__Your objective__:
Write out every single entry exactly.

⟨

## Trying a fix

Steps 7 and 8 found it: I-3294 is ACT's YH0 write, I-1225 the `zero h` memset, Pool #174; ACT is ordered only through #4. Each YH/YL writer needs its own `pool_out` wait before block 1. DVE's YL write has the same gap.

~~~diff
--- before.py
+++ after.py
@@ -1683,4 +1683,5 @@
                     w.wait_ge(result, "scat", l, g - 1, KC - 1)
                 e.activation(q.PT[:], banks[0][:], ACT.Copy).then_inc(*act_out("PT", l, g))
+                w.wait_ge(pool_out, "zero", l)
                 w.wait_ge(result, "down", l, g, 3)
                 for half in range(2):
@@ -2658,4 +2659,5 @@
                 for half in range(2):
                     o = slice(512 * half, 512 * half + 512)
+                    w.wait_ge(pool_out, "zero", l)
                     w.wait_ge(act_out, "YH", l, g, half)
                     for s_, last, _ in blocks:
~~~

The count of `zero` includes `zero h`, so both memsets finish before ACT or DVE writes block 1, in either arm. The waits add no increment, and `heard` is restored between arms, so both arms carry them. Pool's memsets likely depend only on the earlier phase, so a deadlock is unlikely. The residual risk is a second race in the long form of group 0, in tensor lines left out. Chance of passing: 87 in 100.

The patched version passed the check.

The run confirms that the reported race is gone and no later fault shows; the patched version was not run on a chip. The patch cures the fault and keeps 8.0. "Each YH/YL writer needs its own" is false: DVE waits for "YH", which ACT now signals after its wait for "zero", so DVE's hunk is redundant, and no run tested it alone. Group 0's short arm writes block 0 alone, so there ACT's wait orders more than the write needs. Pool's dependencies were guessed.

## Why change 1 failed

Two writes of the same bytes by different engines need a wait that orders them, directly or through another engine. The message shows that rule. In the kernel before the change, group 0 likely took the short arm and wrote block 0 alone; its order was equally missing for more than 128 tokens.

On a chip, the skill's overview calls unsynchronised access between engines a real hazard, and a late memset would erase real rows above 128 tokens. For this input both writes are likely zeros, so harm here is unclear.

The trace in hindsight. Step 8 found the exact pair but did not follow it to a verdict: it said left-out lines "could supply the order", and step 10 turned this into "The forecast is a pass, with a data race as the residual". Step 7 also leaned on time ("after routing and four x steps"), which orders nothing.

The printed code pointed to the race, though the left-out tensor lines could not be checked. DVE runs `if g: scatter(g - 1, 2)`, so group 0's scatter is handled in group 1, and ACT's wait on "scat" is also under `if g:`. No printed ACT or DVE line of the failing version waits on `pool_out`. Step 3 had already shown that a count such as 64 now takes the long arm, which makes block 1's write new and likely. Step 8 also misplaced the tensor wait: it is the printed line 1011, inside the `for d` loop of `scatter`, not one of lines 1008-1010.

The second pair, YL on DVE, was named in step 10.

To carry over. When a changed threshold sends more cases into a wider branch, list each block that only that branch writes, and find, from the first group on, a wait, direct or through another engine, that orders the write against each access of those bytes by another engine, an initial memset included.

⟩

__Output__:
## Trying a fix

Steps 7 and 8 found it: I-3294 is ACT's YH0 write, I-1225 the `zero h` memset, Pool #174; ACT is ordered only through #4. Each YH/YL writer needs its own `pool_out` wait before block 1. DVE's YL write has the same gap.

~~~diff
--- before.py
+++ after.py
@@ -1683,4 +1683,5 @@
                     w.wait_ge(result, "scat", l, g - 1, KC - 1)
                 e.activation(q.PT[:], banks[0][:], ACT.Copy).then_inc(*act_out("PT", l, g))
+                w.wait_ge(pool_out, "zero", l)
                 w.wait_ge(result, "down", l, g, 3)
                 for half in range(2):
@@ -2658,4 +2659,5 @@
                 for half in range(2):
                     o = slice(512 * half, 512 * half + 512)
+                    w.wait_ge(pool_out, "zero", l)
                     w.wait_ge(act_out, "YH", l, g, half)
                     for s_, last, _ in blocks:
~~~

The count of `zero` includes `zero h`, so both memsets finish before ACT or DVE writes block 1, in either arm. The waits add no increment, and `heard` is restored between arms, so both arms carry them. Pool's memsets likely depend only on the earlier phase, so a deadlock is unlikely. The residual risk is a second race in the long form of group 0, in tensor lines left out. Chance of passing: 87 in 100.

The patched version passed the check.

The run confirms that the reported race is gone and no later fault shows; the patched version was not run on a chip. The patch cures the fault and keeps 8.0. "Each YH/YL writer needs its own" is false: DVE waits for "YH", which ACT now signals after its wait for "zero", so DVE's hunk is redundant, and no run tested it alone. Group 0's short arm writes block 0 alone, so there ACT's wait orders more than the write needs. Pool's dependencies were guessed.

## Why change 1 failed

Two writes of the same bytes by different engines need a wait that orders them, directly or through another engine. The message shows that rule. In the kernel before the change, group 0 likely took the short arm and wrote block 0 alone; its order was equally missing for more than 128 tokens.

On a chip, the skill's overview calls unsynchronised access between engines a real hazard, and a late memset would erase real rows above 128 tokens. For this input both writes are likely zeros, so harm here is unclear.

The trace in hindsight. Step 8 found the exact pair but did not follow it to a verdict: it said left-out lines "could supply the order", and step 10 turned this into "The forecast is a pass, with a data race as the residual". Step 7 also leaned on time ("after routing and four x steps"), which orders nothing.

The printed code pointed to the race, though the left-out tensor lines could not be checked. DVE runs `if g: scatter(g - 1, 2)`, so group 0's scatter is handled in group 1, and ACT's wait on "scat" is also under `if g:`. No printed ACT or DVE line of the failing version waits on `pool_out`. Step 3 had already shown that a count such as 64 now takes the long arm, which makes block 1's write new and likely. Step 8 also misplaced the tensor wait: it is the printed line 1011, inside the `for d` loop of `scatter`, not one of lines 1008-1010.

The second pair, YL on DVE, was named in step 10.

To carry over. When a changed threshold sends more cases into a wider branch, list each block that only that branch writes, and find, from the first group on, a wait, direct or through another engine, that orders the write against each access of those bytes by another engine, an initial memset included.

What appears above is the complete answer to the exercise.